### Task instructions
For the listing below, return the line containing "1. Hunks in order.", the line containing "- WODD at 64", and all lines in between, exactly as written and nothing else.
··· Available data ···
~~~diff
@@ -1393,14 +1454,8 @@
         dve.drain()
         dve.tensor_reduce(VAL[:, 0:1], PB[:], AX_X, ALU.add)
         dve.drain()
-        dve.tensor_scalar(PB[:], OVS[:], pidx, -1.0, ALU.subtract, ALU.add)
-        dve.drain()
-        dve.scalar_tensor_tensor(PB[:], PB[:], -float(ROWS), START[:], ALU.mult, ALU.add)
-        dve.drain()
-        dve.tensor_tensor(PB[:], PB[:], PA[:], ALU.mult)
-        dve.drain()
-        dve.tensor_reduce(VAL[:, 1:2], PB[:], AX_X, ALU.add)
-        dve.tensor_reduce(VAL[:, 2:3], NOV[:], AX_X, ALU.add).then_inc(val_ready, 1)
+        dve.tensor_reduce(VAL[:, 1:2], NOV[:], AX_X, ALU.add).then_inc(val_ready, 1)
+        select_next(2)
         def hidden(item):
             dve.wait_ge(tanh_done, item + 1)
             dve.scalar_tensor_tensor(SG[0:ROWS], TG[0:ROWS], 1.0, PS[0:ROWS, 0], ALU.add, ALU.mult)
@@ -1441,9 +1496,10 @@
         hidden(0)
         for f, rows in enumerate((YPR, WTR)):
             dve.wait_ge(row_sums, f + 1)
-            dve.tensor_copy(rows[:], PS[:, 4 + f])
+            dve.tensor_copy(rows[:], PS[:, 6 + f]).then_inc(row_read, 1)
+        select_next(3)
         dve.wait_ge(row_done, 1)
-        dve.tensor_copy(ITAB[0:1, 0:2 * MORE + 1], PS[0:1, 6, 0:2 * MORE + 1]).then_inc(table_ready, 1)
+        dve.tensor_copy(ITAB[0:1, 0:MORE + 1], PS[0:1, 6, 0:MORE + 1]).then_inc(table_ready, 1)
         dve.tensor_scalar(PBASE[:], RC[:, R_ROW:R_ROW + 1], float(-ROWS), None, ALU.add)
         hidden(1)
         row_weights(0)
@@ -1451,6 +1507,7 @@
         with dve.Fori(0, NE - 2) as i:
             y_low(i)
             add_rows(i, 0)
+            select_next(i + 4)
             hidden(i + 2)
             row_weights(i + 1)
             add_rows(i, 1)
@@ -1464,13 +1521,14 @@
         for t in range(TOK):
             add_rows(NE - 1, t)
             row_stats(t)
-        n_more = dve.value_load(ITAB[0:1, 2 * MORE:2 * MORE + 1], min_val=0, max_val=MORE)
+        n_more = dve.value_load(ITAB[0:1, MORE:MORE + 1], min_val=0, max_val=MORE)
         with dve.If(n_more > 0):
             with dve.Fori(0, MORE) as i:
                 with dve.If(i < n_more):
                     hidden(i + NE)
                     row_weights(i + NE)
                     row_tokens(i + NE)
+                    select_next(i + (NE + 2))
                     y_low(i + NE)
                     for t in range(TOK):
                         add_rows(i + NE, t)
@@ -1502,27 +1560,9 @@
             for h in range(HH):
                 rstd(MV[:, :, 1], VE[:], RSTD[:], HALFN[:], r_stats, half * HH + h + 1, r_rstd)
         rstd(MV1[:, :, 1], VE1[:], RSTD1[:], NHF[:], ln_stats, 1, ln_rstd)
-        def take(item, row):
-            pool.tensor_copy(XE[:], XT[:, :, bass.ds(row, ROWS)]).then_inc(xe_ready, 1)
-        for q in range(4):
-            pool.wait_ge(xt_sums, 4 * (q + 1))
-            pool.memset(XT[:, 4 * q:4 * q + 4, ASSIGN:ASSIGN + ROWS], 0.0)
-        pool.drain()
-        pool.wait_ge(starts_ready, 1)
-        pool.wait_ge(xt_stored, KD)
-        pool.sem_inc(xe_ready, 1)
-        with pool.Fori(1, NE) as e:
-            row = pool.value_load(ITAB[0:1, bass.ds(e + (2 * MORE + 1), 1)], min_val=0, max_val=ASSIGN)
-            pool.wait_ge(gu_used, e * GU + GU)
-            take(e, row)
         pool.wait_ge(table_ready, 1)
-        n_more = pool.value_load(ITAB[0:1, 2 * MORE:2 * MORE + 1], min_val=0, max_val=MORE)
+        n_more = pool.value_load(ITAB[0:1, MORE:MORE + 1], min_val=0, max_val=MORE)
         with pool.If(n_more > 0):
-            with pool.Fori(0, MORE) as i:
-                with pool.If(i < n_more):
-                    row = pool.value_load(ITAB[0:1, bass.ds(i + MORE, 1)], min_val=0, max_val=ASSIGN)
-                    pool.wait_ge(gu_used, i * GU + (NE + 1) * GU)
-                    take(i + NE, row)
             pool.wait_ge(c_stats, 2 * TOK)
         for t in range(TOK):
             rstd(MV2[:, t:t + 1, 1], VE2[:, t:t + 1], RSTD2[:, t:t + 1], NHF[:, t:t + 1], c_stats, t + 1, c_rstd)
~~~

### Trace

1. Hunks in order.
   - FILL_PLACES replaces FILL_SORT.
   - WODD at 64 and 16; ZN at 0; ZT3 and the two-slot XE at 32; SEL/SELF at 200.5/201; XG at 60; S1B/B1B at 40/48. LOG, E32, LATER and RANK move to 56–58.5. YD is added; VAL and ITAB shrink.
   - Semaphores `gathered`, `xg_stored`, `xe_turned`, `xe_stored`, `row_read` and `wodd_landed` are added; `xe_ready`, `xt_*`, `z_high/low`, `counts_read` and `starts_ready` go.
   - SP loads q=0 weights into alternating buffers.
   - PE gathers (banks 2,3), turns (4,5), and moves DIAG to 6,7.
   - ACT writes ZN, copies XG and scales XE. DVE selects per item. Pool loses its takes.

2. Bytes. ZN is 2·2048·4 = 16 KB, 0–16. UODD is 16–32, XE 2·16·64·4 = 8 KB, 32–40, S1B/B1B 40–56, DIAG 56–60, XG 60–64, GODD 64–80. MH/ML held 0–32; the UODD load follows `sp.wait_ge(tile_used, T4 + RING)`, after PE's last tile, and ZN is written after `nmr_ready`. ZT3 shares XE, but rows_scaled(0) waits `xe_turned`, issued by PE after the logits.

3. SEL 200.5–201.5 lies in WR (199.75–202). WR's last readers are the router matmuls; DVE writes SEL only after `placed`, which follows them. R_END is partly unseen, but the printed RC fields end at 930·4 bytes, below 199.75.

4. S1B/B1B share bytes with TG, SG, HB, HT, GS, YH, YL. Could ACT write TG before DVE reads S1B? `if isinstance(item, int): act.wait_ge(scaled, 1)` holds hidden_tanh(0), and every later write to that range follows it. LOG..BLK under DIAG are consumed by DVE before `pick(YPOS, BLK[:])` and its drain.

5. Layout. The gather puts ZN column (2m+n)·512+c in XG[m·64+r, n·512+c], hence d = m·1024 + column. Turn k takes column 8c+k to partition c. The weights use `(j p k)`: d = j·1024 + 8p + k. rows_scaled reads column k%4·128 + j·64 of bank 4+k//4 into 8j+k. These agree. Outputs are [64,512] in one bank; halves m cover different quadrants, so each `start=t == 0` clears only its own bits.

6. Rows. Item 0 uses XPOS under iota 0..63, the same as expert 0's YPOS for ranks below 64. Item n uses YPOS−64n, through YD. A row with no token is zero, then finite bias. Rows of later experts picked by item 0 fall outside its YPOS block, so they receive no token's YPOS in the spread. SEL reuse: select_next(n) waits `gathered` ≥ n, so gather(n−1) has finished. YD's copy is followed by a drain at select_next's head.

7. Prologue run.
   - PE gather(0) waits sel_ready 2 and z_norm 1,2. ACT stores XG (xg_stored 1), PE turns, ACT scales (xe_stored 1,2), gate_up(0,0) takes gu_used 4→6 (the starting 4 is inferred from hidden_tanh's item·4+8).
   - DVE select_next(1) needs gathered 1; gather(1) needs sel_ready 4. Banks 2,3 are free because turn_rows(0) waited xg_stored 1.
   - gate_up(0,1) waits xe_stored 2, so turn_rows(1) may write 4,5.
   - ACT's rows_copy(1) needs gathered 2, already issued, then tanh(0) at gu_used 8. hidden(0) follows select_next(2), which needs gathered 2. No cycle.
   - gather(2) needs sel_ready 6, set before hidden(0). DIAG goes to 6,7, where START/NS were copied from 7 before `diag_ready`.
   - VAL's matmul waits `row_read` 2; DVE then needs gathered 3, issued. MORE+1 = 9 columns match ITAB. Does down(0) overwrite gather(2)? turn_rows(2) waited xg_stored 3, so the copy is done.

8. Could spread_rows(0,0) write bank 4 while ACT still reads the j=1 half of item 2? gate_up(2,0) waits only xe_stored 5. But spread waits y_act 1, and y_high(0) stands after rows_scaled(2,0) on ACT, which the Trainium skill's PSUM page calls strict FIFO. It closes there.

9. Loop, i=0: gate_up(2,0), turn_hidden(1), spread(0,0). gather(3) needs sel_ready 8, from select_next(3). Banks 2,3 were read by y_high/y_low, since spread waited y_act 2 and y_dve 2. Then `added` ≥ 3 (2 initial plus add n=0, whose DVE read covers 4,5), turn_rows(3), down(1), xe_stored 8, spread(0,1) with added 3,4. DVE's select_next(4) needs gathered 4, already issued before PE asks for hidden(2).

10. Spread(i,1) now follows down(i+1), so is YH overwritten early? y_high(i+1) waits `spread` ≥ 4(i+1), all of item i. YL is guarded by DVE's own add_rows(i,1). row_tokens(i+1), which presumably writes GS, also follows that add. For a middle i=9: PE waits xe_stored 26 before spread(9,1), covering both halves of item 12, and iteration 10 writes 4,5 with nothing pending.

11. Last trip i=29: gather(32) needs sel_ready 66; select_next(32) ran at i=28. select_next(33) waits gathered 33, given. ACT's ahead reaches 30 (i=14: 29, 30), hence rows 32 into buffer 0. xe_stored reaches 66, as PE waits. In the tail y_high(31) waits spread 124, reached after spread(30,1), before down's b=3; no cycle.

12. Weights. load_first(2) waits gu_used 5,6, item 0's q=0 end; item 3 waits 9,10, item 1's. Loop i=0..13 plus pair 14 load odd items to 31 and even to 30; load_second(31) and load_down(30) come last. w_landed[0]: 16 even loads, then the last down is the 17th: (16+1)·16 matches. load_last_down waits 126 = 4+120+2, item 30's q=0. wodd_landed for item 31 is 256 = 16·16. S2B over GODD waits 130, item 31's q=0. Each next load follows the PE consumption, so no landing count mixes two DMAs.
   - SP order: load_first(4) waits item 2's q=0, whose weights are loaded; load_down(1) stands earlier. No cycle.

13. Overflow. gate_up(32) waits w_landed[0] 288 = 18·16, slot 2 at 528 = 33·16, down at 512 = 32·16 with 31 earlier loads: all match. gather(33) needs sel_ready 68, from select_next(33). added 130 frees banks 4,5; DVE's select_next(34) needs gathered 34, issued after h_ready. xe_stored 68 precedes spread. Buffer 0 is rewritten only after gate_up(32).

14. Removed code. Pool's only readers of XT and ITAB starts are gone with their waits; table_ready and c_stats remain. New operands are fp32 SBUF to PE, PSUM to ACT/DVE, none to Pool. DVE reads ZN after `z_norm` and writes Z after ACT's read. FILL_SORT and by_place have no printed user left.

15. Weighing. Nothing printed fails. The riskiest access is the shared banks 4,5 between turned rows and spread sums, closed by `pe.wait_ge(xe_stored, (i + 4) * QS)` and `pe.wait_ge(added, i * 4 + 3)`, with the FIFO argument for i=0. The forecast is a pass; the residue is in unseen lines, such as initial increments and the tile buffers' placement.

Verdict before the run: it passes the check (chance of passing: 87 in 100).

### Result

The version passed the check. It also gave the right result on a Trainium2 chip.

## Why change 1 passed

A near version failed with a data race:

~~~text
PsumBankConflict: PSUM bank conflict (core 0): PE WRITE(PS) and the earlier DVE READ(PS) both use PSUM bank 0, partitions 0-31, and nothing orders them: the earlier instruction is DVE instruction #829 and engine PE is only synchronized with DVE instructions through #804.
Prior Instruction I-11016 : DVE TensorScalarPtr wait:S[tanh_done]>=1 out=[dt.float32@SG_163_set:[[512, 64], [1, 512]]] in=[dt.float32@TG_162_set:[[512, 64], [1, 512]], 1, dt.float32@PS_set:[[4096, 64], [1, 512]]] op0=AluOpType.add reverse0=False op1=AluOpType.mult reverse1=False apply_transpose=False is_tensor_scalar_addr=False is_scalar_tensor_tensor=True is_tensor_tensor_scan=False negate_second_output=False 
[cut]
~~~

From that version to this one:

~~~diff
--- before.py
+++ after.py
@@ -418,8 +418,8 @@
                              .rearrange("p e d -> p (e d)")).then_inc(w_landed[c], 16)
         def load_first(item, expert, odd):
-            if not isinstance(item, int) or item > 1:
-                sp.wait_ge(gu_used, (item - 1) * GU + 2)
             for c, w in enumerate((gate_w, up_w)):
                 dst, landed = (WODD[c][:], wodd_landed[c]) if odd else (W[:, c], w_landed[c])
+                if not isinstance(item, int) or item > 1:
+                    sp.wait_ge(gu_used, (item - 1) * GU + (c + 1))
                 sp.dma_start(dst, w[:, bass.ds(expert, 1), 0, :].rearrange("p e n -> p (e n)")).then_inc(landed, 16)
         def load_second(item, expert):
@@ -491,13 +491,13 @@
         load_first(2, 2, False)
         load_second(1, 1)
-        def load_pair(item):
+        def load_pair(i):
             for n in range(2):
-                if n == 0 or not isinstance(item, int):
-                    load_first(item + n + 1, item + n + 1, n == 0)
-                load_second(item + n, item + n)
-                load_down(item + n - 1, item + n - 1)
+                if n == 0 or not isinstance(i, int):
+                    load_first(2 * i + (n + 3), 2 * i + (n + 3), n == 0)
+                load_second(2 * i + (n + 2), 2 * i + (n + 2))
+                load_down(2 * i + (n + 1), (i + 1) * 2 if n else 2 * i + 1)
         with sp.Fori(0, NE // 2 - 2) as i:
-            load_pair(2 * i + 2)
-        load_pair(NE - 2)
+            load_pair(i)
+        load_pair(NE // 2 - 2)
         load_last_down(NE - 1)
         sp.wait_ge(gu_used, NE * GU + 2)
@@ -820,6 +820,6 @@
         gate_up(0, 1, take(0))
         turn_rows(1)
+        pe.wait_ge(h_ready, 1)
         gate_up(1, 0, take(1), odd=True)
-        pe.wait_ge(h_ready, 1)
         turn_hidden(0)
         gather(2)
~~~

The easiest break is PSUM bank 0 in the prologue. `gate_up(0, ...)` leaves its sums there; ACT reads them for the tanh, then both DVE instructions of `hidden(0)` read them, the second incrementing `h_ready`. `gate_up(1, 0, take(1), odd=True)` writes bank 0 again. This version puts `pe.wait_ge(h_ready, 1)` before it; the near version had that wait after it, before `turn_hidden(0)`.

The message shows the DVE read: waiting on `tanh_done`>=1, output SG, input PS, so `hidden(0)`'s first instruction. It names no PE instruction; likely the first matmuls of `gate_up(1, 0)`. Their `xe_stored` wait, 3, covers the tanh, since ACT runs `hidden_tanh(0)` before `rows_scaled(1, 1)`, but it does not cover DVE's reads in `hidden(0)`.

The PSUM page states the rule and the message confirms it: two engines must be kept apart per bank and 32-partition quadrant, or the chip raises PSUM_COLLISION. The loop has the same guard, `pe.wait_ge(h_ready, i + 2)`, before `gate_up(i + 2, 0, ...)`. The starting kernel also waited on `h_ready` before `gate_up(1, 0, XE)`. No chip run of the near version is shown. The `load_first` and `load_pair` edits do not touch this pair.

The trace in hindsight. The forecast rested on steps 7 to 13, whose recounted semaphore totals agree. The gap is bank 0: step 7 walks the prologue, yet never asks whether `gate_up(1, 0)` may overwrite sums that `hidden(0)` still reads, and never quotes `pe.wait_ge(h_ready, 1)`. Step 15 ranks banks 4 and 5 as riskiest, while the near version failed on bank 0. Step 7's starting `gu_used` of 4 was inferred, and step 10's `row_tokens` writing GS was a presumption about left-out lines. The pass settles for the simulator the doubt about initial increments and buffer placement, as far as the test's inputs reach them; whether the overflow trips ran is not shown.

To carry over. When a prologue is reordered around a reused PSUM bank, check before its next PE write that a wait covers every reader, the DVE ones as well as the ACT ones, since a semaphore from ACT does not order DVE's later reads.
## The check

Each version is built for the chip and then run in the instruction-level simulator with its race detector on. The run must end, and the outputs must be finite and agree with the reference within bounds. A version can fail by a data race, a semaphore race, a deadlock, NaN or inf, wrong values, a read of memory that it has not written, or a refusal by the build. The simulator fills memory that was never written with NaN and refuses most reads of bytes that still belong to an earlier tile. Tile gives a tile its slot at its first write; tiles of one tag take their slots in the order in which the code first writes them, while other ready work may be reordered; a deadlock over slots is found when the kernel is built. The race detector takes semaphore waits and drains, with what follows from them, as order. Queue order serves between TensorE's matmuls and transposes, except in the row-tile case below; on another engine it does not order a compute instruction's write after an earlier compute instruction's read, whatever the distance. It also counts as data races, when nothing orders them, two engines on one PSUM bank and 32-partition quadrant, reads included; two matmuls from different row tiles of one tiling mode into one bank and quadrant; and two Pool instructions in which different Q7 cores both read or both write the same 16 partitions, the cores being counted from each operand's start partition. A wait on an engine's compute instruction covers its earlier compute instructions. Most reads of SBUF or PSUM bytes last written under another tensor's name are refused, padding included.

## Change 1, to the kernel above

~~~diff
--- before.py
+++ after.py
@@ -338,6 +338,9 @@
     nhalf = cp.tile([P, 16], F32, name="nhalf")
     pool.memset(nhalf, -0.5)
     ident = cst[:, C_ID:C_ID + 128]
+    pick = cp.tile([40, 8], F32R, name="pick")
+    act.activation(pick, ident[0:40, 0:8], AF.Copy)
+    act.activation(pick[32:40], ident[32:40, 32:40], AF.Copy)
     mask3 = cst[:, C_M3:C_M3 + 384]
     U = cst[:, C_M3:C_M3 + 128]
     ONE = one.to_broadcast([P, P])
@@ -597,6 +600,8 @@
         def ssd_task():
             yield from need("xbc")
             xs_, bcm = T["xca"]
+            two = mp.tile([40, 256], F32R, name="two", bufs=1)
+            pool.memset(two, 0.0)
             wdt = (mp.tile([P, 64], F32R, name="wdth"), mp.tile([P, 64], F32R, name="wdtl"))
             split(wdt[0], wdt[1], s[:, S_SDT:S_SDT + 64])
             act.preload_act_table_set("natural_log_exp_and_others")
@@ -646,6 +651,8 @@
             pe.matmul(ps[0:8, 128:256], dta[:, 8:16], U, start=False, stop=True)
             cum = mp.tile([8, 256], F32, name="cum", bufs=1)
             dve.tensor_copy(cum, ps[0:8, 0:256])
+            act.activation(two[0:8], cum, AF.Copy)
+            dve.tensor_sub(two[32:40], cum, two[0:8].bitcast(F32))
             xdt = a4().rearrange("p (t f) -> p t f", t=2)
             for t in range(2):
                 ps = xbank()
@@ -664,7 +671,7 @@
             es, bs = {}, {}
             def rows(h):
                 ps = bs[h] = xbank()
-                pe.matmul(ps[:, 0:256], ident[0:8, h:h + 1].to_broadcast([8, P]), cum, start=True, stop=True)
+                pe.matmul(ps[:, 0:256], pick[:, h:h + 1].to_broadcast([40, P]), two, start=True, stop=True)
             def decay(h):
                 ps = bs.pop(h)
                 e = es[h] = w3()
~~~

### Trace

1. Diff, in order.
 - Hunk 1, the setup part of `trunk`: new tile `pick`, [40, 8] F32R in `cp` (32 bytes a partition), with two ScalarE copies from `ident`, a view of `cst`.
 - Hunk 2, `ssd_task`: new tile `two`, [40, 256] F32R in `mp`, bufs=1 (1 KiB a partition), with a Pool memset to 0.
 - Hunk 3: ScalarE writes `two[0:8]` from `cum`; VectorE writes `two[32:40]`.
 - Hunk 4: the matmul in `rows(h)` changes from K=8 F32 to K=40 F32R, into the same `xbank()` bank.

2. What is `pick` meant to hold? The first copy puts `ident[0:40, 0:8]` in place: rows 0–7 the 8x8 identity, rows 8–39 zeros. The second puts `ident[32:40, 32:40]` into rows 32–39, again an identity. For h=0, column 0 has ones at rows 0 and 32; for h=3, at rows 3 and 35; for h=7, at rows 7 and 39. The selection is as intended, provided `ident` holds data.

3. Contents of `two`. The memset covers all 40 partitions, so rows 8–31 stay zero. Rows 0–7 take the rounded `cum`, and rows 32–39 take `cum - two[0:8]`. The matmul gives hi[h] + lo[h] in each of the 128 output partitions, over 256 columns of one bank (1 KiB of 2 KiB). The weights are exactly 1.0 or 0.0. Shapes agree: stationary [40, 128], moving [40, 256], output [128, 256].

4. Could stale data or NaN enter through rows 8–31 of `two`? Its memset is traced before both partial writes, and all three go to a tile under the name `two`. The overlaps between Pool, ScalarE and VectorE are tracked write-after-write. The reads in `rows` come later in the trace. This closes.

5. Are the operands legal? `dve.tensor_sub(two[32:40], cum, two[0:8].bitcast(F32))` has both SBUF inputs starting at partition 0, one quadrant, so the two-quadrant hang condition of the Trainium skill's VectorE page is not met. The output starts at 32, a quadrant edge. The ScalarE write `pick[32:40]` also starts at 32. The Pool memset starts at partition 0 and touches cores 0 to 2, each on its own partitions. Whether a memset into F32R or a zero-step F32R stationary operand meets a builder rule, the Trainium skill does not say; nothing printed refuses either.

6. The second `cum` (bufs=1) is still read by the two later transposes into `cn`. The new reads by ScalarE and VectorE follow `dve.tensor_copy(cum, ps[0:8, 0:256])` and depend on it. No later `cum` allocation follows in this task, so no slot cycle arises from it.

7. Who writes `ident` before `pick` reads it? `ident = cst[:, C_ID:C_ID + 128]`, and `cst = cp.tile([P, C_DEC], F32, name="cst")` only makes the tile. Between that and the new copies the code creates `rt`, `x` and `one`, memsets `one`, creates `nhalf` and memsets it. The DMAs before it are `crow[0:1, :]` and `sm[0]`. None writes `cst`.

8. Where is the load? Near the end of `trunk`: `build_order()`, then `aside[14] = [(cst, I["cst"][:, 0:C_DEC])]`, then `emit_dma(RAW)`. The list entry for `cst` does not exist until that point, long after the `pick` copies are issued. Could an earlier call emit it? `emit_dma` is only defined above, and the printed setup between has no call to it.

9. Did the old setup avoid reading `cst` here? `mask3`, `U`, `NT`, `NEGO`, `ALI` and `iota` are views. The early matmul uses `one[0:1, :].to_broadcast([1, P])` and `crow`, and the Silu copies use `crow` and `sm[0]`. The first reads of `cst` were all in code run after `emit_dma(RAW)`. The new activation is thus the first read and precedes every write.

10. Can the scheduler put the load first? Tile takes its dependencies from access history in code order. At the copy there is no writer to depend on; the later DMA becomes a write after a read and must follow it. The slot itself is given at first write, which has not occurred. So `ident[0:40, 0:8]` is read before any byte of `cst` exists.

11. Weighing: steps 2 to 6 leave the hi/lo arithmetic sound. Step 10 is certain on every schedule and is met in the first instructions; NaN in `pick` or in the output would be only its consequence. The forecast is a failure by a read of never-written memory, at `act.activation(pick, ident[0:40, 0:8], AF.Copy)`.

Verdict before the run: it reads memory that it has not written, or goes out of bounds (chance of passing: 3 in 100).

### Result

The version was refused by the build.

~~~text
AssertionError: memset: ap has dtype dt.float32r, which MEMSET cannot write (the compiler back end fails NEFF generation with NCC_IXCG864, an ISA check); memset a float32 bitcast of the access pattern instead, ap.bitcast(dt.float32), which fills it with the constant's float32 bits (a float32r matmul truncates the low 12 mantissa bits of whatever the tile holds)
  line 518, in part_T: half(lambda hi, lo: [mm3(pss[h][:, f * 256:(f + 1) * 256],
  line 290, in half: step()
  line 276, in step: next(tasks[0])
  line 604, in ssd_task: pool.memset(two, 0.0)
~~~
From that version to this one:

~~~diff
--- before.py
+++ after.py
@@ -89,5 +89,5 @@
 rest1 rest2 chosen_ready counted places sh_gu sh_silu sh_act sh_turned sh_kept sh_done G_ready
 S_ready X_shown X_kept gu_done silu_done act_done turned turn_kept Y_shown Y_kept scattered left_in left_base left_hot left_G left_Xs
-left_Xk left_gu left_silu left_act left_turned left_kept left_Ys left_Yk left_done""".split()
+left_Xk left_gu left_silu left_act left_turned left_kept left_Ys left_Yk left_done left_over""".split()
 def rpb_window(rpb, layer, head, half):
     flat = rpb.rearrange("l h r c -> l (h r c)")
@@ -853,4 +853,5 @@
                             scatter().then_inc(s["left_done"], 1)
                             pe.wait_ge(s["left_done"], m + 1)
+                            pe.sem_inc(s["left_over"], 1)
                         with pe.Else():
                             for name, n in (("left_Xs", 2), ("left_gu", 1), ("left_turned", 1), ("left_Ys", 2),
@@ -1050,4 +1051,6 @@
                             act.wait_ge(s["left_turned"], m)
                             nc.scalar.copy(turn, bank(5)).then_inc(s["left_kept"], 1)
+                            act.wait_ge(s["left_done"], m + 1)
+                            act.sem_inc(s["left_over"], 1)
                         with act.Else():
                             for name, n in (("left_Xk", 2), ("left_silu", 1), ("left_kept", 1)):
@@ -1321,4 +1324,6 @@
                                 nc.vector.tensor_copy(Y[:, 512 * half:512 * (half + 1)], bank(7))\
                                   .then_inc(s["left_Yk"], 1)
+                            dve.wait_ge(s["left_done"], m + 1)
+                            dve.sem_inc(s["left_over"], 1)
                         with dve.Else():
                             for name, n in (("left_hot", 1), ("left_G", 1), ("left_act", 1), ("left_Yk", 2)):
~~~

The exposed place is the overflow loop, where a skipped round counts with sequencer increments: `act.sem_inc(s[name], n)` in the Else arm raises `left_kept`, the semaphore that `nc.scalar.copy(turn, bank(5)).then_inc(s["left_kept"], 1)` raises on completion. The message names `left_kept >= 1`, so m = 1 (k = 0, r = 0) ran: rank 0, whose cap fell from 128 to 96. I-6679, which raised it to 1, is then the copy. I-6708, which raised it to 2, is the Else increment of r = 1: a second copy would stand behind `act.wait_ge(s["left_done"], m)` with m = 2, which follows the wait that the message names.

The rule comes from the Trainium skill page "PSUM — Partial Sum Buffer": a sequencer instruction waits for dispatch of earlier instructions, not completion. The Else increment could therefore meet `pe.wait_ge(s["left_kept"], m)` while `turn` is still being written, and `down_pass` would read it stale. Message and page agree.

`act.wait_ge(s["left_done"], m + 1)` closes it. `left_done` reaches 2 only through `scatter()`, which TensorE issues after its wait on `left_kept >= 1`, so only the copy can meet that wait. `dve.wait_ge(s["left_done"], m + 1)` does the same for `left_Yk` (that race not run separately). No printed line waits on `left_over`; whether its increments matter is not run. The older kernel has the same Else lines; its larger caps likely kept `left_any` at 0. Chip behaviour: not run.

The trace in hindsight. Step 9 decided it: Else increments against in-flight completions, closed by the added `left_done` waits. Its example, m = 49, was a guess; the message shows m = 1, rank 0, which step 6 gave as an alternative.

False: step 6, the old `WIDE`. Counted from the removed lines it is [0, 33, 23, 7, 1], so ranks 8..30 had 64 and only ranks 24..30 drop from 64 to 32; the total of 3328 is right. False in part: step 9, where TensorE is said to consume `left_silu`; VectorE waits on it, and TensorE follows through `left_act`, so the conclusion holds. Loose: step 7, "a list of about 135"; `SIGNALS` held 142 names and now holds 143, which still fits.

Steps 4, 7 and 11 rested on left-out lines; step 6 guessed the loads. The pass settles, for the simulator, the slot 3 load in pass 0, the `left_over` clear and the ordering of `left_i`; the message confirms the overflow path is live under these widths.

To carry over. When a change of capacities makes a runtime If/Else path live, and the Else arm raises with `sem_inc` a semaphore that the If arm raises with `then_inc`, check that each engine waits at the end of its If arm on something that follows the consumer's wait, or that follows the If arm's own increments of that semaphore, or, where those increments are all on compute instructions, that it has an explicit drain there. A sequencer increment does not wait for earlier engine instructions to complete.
···
### Expected answer
1. Hunks in order.
   - FILL_PLACES replaces FILL_SORT.
   - WODD at 64 and 16; ZN at 0; ZT3 and the two-slot XE at 32; SEL/SELF at 200.5/201; XG at 60; S1B/B1B at 40/48. LOG, E32, LATER and RANK move to 56–58.5. YD is added; VAL and ITAB shrink.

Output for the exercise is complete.